- **WORK ORDER**
Look through the data below. Show each line where the string "comes" occurs.

== Segment start ==

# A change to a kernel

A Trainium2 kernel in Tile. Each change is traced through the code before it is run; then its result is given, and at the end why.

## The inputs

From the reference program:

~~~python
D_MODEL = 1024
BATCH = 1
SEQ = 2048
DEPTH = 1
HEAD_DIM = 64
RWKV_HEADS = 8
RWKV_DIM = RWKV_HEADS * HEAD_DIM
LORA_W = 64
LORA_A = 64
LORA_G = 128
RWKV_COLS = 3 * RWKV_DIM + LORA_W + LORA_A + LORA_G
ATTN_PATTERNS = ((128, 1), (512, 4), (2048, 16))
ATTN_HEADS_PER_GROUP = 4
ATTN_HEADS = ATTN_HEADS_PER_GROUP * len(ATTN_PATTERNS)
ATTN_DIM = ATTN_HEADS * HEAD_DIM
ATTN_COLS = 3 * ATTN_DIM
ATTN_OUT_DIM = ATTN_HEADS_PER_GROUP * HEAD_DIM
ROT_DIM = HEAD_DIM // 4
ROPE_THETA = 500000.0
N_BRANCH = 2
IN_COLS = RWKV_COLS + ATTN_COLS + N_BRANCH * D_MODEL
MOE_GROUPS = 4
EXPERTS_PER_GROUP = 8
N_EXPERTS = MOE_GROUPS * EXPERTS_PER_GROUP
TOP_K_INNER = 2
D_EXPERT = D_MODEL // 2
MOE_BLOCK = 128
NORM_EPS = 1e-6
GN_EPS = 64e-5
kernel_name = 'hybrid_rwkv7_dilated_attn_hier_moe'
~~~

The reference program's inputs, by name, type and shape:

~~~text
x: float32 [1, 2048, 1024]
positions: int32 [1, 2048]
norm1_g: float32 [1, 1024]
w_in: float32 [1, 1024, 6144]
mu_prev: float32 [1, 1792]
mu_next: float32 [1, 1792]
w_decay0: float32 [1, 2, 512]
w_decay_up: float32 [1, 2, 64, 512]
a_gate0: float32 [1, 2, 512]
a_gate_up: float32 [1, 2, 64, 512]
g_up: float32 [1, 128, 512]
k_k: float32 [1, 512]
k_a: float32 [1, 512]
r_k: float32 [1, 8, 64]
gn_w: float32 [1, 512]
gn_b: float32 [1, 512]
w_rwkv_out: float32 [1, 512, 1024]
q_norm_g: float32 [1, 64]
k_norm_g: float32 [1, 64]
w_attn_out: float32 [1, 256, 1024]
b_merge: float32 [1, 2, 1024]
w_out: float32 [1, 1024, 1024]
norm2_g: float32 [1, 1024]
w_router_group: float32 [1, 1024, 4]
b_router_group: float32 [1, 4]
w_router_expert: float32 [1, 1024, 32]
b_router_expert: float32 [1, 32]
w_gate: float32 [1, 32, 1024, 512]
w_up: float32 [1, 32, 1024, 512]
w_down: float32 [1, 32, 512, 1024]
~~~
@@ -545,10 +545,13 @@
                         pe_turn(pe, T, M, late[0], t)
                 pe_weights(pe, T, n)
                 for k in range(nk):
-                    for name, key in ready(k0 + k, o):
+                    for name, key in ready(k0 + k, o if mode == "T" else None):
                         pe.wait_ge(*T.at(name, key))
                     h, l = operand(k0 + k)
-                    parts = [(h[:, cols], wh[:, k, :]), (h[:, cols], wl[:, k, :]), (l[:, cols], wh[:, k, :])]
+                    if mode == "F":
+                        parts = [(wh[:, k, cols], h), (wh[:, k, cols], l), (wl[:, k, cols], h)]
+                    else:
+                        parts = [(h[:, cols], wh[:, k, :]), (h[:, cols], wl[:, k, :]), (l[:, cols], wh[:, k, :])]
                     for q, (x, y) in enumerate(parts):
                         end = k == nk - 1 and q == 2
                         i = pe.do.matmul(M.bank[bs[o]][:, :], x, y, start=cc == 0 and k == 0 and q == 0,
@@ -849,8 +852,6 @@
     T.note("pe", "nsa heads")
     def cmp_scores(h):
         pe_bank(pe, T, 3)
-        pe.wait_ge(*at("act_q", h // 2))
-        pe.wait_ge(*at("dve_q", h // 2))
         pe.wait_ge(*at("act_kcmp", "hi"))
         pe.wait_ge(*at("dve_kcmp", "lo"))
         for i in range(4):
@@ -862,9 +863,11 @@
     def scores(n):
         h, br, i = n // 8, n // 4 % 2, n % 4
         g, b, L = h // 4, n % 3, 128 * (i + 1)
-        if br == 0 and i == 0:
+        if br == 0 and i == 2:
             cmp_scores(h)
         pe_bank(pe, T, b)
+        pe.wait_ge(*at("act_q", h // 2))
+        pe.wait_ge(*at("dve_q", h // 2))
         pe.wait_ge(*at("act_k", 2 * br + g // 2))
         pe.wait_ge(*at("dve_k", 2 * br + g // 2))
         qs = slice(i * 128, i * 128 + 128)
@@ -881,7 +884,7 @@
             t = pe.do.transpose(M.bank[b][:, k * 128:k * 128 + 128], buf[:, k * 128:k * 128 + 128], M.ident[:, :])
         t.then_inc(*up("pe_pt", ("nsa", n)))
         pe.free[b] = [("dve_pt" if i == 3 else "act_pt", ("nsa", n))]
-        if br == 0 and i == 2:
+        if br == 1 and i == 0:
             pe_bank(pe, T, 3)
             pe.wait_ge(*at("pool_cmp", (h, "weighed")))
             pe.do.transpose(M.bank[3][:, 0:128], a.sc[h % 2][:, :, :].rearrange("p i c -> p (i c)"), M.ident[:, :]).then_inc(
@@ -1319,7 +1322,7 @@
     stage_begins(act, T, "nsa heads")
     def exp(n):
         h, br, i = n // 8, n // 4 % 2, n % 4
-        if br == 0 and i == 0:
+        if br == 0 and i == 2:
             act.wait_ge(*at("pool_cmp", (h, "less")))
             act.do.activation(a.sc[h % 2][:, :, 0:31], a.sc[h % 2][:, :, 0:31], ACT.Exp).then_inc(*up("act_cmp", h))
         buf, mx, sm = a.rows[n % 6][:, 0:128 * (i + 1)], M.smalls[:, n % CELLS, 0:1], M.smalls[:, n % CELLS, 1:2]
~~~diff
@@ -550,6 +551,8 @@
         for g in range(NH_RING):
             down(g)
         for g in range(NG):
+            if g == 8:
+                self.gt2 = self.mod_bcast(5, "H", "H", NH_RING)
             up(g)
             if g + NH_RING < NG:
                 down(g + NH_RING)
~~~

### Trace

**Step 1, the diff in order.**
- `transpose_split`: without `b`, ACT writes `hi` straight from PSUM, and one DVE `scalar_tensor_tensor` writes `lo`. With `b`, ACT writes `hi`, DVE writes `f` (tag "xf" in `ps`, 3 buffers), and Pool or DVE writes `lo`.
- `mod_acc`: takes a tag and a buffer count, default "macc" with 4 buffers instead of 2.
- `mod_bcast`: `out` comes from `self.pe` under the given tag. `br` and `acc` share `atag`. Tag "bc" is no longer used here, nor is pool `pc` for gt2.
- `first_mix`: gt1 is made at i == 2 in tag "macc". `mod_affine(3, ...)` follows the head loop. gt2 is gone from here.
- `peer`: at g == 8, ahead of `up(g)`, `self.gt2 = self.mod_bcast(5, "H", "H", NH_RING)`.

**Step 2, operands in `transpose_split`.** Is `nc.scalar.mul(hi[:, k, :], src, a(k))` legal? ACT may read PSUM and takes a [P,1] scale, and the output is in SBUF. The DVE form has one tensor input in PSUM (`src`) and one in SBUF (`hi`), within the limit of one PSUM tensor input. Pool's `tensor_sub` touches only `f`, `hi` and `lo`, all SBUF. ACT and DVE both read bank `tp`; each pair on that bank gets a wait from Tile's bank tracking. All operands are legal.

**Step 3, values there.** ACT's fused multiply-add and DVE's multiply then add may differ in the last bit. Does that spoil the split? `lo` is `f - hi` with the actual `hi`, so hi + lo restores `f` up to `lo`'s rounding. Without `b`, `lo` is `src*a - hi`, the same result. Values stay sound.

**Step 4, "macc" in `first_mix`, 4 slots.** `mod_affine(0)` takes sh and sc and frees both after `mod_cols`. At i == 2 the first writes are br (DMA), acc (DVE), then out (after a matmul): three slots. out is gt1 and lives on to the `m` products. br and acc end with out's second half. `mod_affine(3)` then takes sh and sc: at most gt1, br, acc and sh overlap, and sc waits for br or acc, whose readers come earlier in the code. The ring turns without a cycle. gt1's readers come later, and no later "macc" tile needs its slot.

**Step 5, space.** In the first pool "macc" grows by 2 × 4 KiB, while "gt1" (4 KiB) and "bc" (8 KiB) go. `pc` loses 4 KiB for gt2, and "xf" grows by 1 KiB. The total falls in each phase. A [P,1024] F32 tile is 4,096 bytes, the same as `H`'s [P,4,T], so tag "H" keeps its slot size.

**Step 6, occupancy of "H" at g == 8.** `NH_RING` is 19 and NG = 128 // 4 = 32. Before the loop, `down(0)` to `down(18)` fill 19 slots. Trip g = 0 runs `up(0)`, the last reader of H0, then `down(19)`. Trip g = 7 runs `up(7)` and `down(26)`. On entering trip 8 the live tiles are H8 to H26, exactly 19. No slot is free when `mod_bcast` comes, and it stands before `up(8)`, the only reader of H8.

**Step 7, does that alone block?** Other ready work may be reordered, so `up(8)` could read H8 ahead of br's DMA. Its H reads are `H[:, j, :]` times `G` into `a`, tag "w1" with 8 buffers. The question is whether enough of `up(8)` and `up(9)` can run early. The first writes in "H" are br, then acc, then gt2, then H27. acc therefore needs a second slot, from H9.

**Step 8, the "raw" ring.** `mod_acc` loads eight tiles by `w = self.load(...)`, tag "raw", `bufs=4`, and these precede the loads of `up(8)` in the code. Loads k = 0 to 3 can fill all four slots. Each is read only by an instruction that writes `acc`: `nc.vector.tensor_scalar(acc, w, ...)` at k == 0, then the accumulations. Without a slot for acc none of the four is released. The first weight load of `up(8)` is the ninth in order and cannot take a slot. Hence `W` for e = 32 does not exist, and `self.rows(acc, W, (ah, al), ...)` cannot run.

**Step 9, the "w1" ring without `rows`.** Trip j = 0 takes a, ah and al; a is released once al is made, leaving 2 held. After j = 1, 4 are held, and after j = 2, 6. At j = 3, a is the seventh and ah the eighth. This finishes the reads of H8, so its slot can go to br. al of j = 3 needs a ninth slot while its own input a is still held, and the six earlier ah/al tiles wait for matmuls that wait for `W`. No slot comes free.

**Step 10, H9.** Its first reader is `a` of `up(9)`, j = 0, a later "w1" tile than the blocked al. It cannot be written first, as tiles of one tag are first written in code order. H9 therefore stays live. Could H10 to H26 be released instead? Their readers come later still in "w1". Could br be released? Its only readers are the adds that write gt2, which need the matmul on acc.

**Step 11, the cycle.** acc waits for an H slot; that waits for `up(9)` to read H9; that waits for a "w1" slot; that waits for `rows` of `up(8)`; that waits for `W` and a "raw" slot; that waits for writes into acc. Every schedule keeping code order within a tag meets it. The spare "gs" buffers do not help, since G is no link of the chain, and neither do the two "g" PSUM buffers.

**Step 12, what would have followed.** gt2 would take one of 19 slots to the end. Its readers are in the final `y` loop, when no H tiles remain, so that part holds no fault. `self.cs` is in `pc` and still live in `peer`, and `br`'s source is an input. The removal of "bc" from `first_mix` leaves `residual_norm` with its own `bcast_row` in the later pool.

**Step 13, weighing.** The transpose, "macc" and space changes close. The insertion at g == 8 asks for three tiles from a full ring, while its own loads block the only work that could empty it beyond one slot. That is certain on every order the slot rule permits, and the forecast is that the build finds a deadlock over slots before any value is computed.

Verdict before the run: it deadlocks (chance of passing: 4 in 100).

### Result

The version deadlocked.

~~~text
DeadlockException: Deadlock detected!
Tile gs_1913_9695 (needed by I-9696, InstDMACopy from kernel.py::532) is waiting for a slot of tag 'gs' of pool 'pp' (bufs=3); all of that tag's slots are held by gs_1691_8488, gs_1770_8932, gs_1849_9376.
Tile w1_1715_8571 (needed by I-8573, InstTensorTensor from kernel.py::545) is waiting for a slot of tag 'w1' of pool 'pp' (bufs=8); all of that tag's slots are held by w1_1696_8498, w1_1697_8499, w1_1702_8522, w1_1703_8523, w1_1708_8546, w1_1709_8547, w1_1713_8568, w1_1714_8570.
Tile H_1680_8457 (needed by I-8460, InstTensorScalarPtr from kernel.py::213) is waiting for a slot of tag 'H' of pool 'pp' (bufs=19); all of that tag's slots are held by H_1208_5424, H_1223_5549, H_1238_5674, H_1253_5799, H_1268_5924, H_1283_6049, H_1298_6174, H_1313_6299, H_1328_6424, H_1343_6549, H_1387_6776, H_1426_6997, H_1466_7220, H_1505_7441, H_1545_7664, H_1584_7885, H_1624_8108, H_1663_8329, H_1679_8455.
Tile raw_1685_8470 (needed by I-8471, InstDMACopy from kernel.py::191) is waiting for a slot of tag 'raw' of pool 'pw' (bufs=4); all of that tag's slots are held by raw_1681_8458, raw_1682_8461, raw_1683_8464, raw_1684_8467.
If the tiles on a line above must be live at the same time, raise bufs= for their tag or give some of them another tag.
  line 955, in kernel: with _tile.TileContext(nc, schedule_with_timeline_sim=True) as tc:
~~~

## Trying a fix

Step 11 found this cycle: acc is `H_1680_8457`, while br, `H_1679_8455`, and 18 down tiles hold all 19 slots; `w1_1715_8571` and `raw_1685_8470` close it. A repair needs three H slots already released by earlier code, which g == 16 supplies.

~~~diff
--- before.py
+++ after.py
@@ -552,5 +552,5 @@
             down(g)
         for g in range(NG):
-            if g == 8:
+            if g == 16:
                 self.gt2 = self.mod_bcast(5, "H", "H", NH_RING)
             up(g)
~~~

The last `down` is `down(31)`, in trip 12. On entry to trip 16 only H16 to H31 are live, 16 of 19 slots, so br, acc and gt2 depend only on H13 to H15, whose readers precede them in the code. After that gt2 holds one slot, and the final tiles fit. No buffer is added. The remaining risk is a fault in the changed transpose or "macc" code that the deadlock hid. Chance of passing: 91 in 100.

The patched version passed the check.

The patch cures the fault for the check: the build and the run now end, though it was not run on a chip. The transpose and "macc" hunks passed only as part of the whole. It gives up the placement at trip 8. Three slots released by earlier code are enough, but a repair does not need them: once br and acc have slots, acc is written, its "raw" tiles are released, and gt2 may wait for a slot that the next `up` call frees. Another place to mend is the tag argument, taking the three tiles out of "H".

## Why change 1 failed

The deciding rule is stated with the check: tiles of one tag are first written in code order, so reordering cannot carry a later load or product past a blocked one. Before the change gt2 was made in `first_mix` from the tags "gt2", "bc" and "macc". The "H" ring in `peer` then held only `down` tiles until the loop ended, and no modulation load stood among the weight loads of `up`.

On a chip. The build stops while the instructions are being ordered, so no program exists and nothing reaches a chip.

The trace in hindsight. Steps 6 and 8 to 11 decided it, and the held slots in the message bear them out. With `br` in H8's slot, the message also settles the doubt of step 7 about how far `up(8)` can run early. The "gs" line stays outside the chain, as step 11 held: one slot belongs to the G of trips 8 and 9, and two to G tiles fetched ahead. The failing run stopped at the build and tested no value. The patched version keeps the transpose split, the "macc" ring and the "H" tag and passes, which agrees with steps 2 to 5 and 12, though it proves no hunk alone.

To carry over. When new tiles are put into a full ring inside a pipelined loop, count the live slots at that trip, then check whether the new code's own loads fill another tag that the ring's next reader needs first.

== Segment end ==

- **ANSWER FOR THIS EXERCISE**
- `mod_bcast`: `out` comes from `self.pe` under the given tag. `br` and `acc` share `atag`. Tag "bc" is no longer used here, nor is pool `pc` for gt2.
**Step 6, occupancy of "H" at g == 8.** `NH_RING` is 19 and NG = 128 // 4 = 32. Before the loop, `down(0)` to `down(18)` fill 19 slots. Trip g = 0 runs `up(0)`, the last reader of H0, then `down(19)`. Trip g = 7 runs `up(7)` and `down(26)`. On entering trip 8 the live tiles are H8 to H26, exactly 19. No slot is free when `mod_bcast` comes, and it stands before `up(8)`, the only reader of H8.
**Step 9, the "w1" ring without `rows`.** Trip j = 0 takes a, ah and al; a is released once al is made, leaving 2 held. After j = 1, 4 are held, and after j = 2, 6. At j = 3, a is the seventh and ah the eighth. This finishes the reads of H8, so its slot can go to br. al of j = 3 needs a ninth slot while its own input a is still held, and the six earlier ah/al tiles wait for matmuls that wait for `W`. No slot comes free.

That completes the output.